■ WHAT IS NEEDED: Copy the lines below, beginning with the one that contains "lev)[1][head_rows(h)], er[head_rows(h)], ALU.mult)" and continuing through the final line, exactly as written and with no other lines.

----

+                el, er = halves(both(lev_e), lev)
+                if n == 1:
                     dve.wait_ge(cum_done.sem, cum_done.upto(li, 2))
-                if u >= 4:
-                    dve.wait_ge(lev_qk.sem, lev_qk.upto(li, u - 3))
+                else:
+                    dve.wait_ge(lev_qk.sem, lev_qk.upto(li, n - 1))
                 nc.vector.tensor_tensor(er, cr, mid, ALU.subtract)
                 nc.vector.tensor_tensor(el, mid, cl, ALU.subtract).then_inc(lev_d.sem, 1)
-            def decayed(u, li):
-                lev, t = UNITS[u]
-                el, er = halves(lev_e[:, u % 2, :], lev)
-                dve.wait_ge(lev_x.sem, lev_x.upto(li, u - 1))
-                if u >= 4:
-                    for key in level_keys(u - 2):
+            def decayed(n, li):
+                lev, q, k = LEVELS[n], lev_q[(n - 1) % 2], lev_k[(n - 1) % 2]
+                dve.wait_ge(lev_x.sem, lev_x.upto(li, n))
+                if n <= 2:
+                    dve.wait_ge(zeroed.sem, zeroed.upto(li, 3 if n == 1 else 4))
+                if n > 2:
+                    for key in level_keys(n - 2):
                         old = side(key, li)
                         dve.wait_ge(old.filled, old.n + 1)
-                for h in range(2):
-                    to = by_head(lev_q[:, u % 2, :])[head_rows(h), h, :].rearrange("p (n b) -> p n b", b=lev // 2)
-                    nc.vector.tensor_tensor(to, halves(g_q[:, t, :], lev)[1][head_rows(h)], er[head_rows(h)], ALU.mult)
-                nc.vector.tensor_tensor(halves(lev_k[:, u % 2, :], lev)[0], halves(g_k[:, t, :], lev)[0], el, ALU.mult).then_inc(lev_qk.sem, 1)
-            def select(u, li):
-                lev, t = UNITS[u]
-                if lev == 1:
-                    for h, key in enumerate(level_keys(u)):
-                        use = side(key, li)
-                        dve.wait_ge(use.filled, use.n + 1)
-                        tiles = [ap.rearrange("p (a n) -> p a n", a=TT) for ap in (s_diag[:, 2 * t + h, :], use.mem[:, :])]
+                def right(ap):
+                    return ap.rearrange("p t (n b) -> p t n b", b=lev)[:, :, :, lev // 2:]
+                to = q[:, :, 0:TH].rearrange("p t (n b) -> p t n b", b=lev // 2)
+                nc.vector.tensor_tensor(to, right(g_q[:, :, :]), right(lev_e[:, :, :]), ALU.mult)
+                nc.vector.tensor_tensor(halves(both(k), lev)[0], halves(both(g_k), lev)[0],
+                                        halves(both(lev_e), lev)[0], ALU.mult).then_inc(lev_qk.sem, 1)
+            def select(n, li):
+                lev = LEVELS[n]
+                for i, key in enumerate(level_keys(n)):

----

■ RESPONSE TO THE TASK:
-                    nc.vector.tensor_tensor(to, halves(g_q[:, t, :], lev)[1][head_rows(h)], er[head_rows(h)], ALU.mult)
-                nc.vector.tensor_tensor(halves(lev_k[:, u % 2, :], lev)[0], halves(g_k[:, t, :], lev)[0], el, ALU.mult).then_inc(lev_qk.sem, 1)
-            def select(u, li):
-                lev, t = UNITS[u]
-                if lev == 1:
-                    for h, key in enumerate(level_keys(u)):
-                        use = side(key, li)
-                        dve.wait_ge(use.filled, use.n + 1)
-                        tiles = [ap.rearrange("p (a n) -> p a n", a=TT) for ap in (s_diag[:, 2 * t + h, :], use.mem[:, :])]
+                def right(ap):
+                    return ap.rearrange("p t (n b) -> p t n b", b=lev)[:, :, :, lev // 2:]
+                to = q[:, :, 0:TH].rearrange("p t (n b) -> p t n b", b=lev // 2)
+                nc.vector.tensor_tensor(to, right(g_q[:, :, :]), right(lev_e[:, :, :]), ALU.mult)
+                nc.vector.tensor_tensor(halves(both(k), lev)[0], halves(both(g_k), lev)[0],
+                                        halves(both(lev_e), lev)[0], ALU.mult).then_inc(lev_qk.sem, 1)
+            def select(n, li):
+                lev = LEVELS[n]
+                for i, key in enumerate(level_keys(n)):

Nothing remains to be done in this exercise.